What you are asked to do. What is needed is each line of the data below that holds the string "bias".

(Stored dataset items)
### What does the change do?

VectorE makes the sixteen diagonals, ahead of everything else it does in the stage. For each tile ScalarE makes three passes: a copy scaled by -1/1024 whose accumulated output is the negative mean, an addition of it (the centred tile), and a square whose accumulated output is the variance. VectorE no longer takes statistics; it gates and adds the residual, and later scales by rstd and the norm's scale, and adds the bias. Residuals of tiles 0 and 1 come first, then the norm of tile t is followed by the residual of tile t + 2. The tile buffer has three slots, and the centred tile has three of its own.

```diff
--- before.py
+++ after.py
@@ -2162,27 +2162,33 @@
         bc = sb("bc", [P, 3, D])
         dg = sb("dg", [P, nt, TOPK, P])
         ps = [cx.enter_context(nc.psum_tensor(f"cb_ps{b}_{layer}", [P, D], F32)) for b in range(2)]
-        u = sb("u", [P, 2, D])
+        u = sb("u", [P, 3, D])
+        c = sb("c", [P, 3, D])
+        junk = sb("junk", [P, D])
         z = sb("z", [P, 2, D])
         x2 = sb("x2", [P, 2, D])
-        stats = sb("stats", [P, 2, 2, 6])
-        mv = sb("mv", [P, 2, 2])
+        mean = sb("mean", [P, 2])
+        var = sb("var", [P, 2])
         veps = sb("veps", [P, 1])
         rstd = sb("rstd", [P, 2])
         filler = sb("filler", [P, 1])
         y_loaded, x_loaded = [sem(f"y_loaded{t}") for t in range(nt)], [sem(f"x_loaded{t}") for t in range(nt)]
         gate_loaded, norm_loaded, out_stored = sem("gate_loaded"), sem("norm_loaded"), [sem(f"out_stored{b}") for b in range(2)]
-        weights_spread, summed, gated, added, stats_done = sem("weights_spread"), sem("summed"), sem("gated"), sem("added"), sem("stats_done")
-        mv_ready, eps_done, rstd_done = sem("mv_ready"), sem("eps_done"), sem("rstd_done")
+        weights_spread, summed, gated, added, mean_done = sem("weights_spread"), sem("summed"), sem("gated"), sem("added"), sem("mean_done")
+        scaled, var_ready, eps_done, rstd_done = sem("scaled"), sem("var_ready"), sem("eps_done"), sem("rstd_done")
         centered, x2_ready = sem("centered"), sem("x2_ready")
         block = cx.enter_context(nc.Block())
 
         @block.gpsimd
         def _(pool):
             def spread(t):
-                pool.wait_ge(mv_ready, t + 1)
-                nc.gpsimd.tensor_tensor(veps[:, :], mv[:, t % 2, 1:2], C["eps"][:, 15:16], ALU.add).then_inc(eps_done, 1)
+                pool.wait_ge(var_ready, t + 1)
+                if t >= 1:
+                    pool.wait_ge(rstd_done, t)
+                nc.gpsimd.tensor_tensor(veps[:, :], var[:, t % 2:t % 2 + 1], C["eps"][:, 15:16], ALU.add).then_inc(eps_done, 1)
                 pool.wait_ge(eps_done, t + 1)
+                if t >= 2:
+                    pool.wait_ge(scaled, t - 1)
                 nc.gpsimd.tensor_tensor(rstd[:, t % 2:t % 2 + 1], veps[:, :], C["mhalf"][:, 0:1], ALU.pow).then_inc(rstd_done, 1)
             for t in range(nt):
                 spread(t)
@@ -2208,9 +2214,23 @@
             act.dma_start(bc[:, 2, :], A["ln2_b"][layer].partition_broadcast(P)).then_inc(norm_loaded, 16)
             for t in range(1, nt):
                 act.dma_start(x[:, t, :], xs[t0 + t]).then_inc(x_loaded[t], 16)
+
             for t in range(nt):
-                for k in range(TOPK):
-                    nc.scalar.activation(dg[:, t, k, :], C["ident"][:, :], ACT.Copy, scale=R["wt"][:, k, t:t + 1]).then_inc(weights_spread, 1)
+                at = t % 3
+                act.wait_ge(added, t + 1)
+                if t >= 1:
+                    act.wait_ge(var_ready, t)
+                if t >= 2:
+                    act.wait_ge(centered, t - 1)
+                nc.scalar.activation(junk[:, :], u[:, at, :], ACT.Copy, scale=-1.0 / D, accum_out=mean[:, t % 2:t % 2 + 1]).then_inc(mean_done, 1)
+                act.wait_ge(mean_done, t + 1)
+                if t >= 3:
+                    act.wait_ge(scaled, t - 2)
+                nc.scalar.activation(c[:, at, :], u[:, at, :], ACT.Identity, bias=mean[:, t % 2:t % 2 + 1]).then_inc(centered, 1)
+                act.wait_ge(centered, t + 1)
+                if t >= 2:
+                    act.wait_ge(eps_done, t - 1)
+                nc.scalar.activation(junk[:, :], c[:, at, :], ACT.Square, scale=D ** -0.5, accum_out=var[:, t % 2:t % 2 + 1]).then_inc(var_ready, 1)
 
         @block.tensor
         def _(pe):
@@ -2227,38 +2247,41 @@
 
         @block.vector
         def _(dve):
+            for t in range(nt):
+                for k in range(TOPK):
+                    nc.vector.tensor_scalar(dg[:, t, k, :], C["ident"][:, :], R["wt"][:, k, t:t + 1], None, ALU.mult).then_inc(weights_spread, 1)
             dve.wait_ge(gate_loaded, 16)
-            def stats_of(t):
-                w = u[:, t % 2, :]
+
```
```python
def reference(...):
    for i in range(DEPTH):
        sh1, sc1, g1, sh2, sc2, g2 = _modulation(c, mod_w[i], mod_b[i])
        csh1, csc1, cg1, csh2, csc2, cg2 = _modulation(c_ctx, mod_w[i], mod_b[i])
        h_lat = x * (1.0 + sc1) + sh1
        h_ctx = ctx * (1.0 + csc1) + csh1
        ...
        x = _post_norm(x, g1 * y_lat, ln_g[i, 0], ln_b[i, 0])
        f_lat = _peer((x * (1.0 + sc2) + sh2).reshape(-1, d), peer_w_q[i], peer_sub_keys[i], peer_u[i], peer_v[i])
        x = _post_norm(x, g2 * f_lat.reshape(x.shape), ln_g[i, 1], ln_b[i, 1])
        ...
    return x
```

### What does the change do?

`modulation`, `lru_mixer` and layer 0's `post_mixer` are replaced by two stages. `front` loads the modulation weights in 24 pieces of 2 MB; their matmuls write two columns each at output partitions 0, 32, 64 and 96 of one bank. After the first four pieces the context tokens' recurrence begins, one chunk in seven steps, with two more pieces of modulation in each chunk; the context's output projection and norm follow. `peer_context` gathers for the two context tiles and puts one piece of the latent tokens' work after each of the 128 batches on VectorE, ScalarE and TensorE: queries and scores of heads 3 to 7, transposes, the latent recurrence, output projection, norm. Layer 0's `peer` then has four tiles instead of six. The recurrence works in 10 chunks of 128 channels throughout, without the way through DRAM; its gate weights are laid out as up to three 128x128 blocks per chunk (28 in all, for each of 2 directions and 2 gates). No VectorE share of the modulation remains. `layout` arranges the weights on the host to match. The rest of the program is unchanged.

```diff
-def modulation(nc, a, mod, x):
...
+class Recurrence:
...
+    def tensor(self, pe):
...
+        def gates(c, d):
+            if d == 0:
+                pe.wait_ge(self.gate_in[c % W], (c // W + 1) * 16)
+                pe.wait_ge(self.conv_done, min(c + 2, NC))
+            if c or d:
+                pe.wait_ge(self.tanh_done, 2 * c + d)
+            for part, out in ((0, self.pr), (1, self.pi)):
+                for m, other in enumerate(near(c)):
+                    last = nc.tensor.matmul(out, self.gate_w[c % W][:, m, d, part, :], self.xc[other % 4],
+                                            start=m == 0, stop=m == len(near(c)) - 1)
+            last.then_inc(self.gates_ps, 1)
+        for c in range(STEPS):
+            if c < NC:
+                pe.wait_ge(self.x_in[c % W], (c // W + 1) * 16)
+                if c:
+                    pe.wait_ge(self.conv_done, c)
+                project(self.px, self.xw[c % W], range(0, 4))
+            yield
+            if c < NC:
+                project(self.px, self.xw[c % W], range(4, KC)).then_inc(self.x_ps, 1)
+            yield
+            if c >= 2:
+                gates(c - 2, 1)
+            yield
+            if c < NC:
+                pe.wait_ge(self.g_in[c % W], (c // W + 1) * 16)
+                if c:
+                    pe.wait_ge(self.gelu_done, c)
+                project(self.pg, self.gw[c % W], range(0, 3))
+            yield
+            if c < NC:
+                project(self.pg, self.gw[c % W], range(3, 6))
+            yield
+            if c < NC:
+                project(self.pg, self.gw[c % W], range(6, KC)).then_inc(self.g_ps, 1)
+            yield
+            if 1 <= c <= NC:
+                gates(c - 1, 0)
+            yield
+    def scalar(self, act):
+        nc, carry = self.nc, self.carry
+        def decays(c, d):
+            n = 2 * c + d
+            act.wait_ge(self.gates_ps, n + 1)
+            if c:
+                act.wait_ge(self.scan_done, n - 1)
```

Solution for this task.
VectorE makes the sixteen diagonals, ahead of everything else it does in the stage. For each tile ScalarE makes three passes: a copy scaled by -1/1024 whose accumulated output is the negative mean, an addition of it (the centred tile), and a square whose accumulated output is the variance. VectorE no longer takes statistics; it gates and adds the residual, and later scales by rstd and the norm's scale, and adds the bias. Residuals of tiles 0 and 1 come first, then the norm of tile t is followed by the residual of tile t + 2. The tile buffer has three slots, and the centred tile has three of its own.
+                nc.scalar.activation(c[:, at, :], u[:, at, :], ACT.Identity, bias=mean[:, t % 2:t % 2 + 1]).then_inc(centered, 1)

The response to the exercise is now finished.